Would you go through the records below and copy each line with the string "bank"?

====

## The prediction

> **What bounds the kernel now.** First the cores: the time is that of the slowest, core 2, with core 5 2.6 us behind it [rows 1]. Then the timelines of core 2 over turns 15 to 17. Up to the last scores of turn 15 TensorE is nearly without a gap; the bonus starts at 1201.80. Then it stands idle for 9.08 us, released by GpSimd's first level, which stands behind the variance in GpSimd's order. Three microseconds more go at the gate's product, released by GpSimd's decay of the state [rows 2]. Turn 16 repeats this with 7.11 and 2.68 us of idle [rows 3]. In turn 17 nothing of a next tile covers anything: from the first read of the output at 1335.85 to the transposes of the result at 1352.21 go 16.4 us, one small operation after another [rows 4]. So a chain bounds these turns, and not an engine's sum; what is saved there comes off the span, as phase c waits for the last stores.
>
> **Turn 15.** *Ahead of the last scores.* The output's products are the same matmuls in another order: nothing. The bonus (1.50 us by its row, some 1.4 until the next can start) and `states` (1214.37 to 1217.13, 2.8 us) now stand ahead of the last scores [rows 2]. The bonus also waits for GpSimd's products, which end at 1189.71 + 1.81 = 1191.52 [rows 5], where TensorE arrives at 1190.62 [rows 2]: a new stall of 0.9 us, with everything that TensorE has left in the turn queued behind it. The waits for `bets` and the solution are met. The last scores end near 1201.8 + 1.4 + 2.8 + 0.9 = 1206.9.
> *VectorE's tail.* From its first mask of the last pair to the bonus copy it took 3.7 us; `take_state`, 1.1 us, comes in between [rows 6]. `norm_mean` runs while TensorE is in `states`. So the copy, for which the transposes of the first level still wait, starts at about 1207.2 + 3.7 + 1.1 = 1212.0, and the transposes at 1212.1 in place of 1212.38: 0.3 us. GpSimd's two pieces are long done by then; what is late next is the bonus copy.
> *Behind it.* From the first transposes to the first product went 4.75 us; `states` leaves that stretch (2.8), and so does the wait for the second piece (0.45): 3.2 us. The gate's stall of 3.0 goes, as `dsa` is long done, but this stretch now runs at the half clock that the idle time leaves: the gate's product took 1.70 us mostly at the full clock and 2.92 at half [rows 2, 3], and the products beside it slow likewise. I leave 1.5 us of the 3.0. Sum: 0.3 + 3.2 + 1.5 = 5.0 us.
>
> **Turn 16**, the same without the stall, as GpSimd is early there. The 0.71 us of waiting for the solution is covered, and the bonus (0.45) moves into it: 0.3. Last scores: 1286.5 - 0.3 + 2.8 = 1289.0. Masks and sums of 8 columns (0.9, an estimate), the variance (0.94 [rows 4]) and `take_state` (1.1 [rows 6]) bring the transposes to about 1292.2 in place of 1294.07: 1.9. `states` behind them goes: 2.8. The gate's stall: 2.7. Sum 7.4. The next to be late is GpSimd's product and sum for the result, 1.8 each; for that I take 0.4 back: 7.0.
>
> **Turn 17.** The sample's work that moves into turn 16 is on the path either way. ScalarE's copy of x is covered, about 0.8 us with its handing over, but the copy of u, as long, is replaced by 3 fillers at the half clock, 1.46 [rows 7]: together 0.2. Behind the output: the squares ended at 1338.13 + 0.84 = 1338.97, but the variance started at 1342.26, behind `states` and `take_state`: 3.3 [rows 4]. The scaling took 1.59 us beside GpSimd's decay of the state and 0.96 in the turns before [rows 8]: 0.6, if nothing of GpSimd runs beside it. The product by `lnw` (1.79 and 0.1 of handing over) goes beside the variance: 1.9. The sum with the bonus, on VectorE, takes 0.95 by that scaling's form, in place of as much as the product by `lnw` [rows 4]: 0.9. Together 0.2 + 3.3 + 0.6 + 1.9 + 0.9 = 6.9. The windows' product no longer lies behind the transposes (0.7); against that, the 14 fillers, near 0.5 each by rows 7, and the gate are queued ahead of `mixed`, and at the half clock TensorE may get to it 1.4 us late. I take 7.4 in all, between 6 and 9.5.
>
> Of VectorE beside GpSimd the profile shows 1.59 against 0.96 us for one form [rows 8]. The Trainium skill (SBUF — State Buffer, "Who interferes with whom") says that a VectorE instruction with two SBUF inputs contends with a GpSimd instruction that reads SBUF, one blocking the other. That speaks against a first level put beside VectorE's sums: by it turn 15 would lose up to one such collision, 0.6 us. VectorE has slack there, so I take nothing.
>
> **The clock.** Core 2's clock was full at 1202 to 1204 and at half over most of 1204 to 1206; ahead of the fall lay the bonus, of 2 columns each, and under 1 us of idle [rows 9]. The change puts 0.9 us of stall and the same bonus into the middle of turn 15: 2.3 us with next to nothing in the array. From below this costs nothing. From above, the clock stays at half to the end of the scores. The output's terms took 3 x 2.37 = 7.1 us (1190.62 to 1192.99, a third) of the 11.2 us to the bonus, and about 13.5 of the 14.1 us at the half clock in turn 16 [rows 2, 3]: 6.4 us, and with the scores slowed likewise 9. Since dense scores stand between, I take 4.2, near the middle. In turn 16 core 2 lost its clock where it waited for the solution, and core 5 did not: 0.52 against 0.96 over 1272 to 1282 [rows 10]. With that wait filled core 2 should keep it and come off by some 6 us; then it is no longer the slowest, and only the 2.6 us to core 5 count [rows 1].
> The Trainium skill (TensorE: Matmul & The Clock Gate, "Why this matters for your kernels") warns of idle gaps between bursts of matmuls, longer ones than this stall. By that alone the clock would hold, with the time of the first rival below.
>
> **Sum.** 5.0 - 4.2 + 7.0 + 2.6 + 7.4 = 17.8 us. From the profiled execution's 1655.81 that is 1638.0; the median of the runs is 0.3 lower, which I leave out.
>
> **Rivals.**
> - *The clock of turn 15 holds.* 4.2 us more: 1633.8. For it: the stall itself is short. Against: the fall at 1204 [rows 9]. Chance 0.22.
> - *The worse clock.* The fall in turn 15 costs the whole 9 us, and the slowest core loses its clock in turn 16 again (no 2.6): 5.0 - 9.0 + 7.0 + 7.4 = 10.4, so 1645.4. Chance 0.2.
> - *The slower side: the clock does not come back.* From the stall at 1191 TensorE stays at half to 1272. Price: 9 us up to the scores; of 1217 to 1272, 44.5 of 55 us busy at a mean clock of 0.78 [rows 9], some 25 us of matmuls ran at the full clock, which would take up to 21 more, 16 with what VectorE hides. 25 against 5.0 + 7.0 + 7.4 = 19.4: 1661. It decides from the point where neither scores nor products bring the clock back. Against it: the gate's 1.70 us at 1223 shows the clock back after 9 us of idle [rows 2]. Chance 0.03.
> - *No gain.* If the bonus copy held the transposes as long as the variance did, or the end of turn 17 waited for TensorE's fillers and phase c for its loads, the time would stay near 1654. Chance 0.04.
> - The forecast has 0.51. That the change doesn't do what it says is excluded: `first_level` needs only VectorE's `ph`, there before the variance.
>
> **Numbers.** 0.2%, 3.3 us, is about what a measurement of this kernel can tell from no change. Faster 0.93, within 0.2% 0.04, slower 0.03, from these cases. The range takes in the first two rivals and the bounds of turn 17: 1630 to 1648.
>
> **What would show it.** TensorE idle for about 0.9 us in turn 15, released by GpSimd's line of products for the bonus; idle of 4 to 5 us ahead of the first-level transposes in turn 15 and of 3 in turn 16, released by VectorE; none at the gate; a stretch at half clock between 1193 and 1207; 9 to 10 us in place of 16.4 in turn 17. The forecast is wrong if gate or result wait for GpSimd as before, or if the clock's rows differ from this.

====

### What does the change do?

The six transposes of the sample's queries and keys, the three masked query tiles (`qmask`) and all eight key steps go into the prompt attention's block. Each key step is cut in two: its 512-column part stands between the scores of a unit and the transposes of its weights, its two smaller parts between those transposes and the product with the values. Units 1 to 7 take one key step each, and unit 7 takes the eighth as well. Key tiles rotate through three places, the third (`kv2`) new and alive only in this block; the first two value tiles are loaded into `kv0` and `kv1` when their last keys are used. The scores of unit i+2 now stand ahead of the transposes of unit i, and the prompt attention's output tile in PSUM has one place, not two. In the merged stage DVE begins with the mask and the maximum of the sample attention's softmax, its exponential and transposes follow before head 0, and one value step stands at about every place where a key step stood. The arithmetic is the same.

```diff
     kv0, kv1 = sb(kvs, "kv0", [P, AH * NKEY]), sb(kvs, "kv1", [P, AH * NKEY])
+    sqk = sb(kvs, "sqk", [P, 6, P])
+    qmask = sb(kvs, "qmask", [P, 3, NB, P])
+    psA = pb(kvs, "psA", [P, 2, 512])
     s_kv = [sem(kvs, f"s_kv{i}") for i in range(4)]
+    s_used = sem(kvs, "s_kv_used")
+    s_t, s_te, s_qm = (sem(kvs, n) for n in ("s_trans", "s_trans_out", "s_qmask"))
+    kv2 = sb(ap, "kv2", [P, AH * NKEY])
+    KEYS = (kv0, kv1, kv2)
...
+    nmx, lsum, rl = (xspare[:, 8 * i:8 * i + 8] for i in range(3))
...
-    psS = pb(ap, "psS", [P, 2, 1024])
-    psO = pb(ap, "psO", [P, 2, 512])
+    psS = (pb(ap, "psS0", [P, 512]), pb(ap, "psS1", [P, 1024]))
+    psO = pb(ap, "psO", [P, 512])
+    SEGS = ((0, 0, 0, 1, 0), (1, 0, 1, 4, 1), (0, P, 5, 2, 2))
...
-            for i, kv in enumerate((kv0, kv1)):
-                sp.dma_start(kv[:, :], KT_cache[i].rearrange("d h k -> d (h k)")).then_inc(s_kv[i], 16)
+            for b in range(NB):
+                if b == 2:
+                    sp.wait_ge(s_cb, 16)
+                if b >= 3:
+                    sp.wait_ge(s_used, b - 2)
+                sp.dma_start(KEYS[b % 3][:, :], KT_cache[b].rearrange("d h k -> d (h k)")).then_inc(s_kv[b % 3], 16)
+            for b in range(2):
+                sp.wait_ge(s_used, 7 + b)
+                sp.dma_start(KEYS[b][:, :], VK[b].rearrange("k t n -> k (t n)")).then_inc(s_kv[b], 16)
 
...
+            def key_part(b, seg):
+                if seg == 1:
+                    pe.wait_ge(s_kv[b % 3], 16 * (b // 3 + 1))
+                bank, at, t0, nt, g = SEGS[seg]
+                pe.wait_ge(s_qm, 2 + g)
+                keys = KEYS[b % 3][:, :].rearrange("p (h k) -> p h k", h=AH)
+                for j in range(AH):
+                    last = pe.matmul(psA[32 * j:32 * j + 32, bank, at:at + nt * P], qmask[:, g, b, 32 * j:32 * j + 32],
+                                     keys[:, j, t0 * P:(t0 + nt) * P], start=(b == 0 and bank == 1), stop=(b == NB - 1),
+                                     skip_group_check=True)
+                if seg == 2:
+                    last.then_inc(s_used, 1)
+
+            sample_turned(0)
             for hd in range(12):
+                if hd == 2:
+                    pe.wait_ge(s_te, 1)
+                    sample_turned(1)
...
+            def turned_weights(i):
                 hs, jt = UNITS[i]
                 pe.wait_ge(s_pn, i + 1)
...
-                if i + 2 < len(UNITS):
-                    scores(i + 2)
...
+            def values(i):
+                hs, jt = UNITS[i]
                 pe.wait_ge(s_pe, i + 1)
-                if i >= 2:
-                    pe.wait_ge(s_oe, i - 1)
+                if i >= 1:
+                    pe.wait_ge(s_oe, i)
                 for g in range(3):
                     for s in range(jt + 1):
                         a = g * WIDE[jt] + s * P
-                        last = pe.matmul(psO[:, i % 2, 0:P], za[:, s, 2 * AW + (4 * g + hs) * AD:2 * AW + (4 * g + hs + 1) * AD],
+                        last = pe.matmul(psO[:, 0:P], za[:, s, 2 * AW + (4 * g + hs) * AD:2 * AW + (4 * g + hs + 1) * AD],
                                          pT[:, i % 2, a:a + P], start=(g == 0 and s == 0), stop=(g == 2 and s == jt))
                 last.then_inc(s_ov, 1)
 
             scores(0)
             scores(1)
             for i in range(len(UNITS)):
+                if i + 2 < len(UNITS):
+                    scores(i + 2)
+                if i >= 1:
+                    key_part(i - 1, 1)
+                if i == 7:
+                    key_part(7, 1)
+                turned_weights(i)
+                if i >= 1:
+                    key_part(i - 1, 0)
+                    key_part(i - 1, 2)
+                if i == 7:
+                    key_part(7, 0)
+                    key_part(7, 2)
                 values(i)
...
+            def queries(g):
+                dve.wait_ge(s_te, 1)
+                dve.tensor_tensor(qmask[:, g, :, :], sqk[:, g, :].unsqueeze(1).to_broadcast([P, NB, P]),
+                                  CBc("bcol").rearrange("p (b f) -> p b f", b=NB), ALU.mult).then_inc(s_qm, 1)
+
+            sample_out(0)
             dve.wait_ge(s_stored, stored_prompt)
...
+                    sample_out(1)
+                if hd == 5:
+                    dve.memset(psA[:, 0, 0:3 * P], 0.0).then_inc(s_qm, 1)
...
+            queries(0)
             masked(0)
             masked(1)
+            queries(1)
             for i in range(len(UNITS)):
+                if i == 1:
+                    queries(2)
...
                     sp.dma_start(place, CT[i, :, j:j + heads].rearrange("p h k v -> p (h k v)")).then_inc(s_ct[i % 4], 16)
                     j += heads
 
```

====

→ **Solution to this task**:
+                bank, at, t0, nt, g = SEGS[seg]
+                    last = pe.matmul(psA[32 * j:32 * j + 32, bank, at:at + nt * P], qmask[:, g, b, 32 * j:32 * j + 32],
+                                     keys[:, j, t0 * P:(t0 + nt) * P], start=(b == 0 and bank == 1), stop=(b == NB - 1),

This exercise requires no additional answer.